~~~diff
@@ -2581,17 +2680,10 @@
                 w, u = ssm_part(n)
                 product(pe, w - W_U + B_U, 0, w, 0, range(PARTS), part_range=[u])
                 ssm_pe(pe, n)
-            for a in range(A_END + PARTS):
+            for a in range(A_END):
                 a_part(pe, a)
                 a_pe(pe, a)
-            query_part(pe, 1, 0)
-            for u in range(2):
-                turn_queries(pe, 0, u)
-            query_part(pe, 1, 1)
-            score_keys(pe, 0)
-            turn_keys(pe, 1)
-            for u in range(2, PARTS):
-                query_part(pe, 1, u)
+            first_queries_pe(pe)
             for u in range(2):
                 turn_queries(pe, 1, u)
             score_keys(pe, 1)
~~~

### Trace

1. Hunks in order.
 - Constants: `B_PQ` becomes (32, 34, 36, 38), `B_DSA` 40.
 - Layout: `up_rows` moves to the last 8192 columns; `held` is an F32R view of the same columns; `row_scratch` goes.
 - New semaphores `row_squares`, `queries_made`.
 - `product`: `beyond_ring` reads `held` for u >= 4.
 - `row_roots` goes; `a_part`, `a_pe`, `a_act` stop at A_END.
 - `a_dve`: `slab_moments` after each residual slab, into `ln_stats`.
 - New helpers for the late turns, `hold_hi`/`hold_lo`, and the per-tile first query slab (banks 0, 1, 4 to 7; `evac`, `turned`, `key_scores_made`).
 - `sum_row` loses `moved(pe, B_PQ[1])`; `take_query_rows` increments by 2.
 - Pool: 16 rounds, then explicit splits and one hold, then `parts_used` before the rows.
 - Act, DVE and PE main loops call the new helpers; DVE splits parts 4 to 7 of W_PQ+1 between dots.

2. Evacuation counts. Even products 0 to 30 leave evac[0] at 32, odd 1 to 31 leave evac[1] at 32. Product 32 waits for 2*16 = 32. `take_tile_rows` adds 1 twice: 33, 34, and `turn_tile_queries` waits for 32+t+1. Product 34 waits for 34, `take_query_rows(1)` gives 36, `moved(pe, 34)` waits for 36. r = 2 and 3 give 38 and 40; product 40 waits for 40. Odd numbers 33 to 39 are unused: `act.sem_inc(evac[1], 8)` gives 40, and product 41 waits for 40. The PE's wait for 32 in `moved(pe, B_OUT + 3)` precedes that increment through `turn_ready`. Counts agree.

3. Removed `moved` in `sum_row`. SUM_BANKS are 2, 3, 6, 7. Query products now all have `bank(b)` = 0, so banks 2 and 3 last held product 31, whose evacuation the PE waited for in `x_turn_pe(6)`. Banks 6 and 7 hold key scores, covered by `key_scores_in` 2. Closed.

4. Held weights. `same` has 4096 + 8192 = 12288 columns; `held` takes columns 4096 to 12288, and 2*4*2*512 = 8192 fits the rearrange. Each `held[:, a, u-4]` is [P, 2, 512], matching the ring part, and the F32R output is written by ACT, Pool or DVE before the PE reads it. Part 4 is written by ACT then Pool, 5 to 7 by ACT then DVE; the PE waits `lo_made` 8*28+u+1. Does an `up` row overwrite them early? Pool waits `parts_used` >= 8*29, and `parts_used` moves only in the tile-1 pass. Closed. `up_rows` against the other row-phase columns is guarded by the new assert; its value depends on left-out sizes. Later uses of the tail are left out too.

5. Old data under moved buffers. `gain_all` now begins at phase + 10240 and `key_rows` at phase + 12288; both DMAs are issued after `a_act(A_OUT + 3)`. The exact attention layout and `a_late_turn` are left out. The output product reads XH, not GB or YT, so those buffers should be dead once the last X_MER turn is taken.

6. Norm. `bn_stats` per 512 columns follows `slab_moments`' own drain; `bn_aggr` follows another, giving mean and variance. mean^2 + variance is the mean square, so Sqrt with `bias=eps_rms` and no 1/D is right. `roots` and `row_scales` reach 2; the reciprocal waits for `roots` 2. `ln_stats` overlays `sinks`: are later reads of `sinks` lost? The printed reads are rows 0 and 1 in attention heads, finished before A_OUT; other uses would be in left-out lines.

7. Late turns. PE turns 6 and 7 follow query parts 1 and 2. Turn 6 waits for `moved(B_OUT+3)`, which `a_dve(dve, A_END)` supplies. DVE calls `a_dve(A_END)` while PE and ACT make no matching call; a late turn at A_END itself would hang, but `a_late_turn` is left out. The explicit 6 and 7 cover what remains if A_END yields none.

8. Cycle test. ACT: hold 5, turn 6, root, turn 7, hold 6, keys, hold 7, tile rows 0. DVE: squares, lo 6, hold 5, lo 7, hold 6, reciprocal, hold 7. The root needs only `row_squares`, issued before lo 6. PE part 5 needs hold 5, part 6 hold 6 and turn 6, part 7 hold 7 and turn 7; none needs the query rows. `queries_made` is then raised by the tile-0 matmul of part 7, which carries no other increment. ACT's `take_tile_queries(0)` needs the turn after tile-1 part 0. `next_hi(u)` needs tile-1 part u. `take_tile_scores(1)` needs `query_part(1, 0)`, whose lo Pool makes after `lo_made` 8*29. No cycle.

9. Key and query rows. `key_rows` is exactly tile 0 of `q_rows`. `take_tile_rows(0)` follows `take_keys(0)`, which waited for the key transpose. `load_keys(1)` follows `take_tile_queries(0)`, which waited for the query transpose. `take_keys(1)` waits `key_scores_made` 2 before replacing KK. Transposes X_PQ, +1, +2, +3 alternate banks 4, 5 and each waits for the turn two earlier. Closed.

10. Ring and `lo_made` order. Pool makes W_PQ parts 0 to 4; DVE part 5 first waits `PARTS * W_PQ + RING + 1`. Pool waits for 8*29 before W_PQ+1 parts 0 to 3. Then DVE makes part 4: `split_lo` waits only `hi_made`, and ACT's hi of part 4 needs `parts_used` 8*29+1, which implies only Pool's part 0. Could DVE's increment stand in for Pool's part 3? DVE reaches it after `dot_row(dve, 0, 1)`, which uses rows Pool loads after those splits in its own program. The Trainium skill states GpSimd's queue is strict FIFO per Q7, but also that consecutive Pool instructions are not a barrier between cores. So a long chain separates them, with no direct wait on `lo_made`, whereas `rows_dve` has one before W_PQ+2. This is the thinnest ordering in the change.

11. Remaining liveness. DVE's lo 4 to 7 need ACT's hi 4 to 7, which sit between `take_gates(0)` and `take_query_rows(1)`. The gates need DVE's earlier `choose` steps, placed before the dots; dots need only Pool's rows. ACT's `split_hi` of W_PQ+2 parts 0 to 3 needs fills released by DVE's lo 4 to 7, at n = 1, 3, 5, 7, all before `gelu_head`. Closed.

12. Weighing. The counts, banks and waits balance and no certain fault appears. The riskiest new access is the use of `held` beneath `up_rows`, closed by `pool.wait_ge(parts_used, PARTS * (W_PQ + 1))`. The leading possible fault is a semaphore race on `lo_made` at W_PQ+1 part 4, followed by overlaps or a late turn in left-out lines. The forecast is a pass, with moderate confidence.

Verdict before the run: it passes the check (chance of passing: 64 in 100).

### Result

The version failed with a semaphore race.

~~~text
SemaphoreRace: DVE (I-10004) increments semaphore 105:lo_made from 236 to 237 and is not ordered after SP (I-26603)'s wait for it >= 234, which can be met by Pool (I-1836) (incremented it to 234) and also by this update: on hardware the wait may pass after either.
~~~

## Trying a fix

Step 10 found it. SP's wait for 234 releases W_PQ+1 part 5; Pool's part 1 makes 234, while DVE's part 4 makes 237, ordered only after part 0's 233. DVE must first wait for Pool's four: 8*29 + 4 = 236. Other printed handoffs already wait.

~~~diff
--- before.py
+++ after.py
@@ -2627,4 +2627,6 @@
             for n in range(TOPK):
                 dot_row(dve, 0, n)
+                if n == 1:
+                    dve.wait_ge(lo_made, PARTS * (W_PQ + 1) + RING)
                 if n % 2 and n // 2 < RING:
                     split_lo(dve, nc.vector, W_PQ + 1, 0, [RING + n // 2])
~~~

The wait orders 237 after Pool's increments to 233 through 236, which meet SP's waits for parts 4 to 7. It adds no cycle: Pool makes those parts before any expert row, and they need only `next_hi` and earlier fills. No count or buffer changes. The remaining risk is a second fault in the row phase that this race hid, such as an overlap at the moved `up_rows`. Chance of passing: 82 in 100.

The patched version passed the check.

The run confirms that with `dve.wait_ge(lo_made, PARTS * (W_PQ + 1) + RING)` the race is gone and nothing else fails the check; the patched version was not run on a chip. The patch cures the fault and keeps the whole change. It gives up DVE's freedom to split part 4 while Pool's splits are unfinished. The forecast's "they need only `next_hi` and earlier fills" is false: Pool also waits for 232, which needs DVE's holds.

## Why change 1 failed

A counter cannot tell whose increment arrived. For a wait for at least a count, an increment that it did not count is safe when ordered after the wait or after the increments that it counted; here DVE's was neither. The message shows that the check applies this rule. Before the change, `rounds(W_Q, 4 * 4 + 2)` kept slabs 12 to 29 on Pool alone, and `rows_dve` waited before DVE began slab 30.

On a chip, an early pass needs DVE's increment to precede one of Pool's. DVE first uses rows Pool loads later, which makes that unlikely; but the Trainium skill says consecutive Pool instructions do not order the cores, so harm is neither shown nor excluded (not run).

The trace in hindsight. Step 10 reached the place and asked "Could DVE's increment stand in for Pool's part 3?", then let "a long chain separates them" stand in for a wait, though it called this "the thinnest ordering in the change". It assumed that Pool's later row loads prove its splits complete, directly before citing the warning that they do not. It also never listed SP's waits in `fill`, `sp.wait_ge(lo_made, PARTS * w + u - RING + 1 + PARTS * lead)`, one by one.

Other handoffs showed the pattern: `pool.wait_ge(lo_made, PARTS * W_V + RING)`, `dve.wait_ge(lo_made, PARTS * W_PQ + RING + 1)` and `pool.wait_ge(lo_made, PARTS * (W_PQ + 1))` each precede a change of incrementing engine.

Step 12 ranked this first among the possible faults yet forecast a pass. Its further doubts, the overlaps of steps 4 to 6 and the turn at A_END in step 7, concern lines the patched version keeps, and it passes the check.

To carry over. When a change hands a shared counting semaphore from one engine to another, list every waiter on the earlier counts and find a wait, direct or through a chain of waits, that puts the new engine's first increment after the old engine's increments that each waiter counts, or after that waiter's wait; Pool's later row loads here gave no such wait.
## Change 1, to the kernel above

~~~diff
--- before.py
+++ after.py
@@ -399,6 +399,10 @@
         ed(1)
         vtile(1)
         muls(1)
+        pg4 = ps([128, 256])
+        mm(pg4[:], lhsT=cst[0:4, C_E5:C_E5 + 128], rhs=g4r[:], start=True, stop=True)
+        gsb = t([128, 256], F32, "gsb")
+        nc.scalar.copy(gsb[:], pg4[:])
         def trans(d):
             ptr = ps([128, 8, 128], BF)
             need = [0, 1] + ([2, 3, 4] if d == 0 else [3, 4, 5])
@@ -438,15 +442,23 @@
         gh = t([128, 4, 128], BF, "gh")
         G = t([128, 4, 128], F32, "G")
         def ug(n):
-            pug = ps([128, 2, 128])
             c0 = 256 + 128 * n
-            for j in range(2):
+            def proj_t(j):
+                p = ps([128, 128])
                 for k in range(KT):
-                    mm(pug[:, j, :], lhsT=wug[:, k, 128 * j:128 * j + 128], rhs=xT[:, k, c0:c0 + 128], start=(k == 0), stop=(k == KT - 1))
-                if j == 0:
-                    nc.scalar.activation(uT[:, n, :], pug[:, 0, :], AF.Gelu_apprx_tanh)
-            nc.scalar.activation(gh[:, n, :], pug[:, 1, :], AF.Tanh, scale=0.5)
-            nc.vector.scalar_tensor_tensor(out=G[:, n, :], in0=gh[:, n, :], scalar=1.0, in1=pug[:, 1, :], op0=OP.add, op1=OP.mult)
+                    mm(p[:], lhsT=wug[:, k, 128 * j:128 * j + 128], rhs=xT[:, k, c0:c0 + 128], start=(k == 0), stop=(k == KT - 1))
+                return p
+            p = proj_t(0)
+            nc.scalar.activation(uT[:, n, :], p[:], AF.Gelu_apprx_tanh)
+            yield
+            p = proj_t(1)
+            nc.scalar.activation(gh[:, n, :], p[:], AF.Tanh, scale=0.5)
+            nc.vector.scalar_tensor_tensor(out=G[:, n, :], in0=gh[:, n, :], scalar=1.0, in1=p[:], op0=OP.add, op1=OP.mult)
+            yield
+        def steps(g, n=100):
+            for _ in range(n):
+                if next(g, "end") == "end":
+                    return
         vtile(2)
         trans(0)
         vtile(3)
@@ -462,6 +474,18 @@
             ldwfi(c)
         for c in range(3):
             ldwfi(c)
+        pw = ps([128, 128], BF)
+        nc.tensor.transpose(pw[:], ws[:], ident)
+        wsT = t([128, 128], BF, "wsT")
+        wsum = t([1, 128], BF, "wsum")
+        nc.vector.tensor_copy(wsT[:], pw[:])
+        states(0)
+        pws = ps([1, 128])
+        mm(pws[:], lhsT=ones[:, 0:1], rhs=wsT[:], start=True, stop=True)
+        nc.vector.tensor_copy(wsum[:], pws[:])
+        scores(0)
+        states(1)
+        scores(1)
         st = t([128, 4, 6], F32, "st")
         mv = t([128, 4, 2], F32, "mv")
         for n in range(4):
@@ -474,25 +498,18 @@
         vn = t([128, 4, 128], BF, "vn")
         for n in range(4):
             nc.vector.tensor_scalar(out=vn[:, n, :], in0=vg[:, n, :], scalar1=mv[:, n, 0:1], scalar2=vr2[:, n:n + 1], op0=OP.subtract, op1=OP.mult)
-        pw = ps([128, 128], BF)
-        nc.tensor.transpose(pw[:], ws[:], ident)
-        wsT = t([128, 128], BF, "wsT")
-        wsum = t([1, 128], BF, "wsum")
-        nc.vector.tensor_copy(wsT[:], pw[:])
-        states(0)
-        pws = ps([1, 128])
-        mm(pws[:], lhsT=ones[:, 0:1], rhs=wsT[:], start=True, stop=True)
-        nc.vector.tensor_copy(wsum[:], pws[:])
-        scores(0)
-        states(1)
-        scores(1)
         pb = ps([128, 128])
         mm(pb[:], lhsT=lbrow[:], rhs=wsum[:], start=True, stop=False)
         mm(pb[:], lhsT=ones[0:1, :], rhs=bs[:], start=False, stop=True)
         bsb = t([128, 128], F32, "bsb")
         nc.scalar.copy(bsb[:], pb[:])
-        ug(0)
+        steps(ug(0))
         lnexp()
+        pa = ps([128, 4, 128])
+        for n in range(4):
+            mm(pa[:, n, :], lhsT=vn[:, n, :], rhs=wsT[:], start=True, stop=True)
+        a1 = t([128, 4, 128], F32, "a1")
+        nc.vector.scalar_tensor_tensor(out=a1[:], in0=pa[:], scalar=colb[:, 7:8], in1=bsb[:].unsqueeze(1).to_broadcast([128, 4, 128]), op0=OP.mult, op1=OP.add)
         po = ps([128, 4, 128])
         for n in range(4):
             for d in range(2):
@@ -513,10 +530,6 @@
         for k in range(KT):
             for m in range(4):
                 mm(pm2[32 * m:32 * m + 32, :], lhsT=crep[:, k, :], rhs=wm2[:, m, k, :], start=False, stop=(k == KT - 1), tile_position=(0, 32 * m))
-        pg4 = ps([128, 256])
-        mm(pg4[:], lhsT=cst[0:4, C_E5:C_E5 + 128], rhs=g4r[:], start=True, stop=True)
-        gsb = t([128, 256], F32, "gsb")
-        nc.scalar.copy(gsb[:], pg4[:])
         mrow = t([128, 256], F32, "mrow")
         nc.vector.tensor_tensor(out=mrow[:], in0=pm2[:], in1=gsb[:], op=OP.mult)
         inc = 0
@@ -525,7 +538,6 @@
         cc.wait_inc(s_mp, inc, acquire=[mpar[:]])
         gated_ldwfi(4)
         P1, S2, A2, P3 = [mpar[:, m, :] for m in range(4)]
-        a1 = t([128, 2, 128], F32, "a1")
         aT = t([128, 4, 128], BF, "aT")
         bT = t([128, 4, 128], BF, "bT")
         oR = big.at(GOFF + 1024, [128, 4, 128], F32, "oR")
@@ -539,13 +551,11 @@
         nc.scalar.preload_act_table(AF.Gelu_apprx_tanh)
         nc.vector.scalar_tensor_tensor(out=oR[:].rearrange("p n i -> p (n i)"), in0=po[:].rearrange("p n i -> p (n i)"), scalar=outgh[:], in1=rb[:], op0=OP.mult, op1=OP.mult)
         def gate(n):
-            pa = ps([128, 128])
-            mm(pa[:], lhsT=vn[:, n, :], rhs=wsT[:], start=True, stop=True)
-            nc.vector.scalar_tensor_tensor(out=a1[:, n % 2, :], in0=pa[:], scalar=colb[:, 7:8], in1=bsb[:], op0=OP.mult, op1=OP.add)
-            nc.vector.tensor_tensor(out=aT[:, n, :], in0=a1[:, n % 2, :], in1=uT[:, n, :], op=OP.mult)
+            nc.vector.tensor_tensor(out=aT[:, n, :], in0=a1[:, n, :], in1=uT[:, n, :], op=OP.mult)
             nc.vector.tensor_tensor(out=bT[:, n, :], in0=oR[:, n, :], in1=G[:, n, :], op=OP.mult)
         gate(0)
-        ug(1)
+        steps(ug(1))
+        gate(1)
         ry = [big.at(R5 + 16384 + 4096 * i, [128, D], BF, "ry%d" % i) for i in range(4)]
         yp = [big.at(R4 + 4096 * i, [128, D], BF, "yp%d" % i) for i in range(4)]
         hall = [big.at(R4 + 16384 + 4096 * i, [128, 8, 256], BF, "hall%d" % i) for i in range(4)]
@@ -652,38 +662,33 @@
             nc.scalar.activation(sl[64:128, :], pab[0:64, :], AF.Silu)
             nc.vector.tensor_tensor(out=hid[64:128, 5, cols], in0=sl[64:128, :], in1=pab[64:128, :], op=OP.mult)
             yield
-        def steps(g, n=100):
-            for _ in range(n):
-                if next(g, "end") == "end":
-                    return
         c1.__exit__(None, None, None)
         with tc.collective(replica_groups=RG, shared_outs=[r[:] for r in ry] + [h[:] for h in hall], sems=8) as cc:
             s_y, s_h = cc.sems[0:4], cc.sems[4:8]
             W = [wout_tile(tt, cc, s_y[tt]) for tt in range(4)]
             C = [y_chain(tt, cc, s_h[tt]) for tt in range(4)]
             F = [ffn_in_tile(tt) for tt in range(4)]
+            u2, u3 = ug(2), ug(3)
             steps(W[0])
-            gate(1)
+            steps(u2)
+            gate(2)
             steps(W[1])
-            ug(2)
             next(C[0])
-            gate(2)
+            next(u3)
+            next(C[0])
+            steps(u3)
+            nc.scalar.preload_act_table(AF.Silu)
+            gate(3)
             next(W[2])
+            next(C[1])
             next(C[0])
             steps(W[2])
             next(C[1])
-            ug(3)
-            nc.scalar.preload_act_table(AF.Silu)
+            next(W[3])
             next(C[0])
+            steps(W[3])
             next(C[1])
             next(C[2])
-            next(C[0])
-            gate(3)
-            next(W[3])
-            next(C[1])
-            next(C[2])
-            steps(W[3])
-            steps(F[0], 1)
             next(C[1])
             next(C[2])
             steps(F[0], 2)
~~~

══════════

# Exercise prompt:
Show me every line of the entries above that holds "dots".

# Problem solution:
 - Act, DVE and PE main loops call the new helpers; DVE splits parts 4 to 7 of W_PQ+1 between dots.
11. Remaining liveness. DVE's lo 4 to 7 need ACT's hi 4 to 7, which sit between `take_gates(0)` and `take_query_rows(1)`. The gates need DVE's earlier `choose` steps, placed before the dots; dots need only Pool's rows. ACT's `split_hi` of W_PQ+2 parts 0 to 3 needs fills released by DVE's lo 4 to 7, at n = 1, 3, 5, 7, all before `gelu_head`. Closed.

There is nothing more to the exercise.